Source data:
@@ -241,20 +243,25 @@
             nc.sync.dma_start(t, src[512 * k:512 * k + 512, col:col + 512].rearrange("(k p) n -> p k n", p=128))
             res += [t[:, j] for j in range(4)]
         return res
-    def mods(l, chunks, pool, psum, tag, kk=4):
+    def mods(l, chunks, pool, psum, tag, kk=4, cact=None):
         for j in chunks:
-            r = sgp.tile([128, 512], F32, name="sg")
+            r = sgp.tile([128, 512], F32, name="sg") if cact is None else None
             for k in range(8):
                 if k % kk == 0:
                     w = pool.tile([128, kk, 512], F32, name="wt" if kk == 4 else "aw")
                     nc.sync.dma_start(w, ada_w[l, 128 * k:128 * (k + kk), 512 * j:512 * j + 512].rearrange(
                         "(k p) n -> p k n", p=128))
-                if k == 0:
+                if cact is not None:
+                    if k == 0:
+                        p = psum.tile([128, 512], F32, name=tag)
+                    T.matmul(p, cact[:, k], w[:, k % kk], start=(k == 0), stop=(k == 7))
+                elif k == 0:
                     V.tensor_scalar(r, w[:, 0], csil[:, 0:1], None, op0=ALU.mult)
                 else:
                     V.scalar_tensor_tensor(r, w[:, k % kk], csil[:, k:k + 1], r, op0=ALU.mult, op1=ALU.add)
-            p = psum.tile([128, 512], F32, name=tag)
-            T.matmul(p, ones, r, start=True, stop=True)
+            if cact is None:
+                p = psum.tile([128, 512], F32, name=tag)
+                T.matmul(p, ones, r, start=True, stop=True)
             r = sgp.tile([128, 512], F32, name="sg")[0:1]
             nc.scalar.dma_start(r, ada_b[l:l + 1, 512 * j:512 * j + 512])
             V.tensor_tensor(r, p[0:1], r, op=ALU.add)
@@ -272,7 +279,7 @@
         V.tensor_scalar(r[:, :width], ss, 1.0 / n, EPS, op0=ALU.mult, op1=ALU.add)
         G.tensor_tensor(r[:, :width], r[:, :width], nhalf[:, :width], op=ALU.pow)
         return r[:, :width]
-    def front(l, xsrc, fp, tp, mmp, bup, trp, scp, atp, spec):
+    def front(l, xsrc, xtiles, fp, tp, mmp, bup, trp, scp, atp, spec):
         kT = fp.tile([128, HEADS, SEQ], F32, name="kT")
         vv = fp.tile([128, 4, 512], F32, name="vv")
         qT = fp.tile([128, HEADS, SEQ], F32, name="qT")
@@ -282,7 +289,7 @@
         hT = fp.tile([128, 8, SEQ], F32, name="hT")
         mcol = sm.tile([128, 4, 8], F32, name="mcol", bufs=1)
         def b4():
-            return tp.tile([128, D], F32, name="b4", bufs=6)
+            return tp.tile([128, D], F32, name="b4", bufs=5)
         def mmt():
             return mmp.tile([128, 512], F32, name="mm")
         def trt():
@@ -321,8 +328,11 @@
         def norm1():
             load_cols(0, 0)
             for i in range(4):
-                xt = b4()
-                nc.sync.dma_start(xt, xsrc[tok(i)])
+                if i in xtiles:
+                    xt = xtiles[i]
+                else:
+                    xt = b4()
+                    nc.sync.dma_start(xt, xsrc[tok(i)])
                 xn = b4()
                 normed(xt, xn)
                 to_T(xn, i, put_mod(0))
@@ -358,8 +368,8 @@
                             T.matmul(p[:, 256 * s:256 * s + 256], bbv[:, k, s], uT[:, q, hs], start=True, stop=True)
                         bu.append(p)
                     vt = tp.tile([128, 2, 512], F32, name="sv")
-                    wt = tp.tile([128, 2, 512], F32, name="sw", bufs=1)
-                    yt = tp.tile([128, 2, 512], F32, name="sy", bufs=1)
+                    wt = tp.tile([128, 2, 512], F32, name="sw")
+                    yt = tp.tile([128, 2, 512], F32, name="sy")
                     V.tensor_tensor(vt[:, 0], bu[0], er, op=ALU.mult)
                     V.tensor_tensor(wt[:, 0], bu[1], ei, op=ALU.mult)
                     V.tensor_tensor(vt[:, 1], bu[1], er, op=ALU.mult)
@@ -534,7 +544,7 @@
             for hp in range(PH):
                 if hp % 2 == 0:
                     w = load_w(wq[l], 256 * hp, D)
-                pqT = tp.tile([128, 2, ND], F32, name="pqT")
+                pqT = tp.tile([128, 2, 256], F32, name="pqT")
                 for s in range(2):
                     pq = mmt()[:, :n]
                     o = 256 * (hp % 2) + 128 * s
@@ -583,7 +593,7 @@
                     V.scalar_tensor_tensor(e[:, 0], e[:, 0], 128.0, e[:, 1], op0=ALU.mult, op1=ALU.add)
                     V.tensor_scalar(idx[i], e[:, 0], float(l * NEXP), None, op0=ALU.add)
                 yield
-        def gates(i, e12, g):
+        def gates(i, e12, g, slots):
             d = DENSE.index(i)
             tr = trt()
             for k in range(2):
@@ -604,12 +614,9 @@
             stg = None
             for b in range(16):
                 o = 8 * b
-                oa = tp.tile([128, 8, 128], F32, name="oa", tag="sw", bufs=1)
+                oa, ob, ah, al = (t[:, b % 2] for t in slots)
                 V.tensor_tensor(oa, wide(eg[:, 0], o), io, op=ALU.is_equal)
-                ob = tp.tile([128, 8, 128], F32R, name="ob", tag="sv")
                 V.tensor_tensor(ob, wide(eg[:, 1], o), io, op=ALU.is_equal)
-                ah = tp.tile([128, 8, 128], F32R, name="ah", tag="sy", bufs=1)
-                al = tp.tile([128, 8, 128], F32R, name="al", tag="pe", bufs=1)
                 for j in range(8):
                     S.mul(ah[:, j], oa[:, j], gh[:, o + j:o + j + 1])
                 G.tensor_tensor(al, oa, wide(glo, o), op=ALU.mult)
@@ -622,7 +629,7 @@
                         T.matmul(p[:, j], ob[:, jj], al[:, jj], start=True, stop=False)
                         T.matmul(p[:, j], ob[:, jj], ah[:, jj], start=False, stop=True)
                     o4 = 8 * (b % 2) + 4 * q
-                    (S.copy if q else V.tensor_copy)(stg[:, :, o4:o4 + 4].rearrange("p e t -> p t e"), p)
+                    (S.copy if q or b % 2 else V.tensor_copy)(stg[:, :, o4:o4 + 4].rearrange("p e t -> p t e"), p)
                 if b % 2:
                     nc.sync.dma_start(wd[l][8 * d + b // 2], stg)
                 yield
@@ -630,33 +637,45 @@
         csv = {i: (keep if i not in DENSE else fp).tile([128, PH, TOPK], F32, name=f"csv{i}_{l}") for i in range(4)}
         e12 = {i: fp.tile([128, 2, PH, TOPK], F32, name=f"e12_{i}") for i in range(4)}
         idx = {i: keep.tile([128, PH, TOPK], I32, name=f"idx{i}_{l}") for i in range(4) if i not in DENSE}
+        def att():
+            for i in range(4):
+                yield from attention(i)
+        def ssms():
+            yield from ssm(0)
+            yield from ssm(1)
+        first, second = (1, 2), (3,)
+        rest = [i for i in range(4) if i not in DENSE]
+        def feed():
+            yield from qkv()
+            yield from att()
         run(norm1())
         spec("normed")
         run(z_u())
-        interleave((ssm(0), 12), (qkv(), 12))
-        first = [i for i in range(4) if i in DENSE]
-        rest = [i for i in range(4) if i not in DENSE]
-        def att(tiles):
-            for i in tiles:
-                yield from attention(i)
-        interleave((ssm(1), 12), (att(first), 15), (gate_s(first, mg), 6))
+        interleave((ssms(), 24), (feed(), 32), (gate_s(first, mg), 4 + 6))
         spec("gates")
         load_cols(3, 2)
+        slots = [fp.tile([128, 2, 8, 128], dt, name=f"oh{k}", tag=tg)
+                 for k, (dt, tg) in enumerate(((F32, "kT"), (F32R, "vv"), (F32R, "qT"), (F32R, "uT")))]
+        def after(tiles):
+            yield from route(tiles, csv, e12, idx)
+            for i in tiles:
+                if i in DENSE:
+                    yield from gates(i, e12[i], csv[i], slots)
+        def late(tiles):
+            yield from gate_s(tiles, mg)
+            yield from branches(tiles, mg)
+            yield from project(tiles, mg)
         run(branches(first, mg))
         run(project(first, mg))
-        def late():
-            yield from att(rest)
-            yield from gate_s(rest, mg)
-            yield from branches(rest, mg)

ACTION ITEM:
Show every line above in which the word "bufs" occurs.

RESPONSE BELOW:
         mcol = sm.tile([128, 4, 8], F32, name="mcol", bufs=1)
-            return tp.tile([128, D], F32, name="b4", bufs=6)
+            return tp.tile([128, D], F32, name="b4", bufs=5)
-                    wt = tp.tile([128, 2, 512], F32, name="sw", bufs=1)
-                    yt = tp.tile([128, 2, 512], F32, name="sy", bufs=1)
-                oa = tp.tile([128, 8, 128], F32, name="oa", tag="sw", bufs=1)
-                ah = tp.tile([128, 8, 128], F32R, name="ah", tag="sy", bufs=1)
-                al = tp.tile([128, 8, 128], F32R, name="al", tag="pe", bufs=1)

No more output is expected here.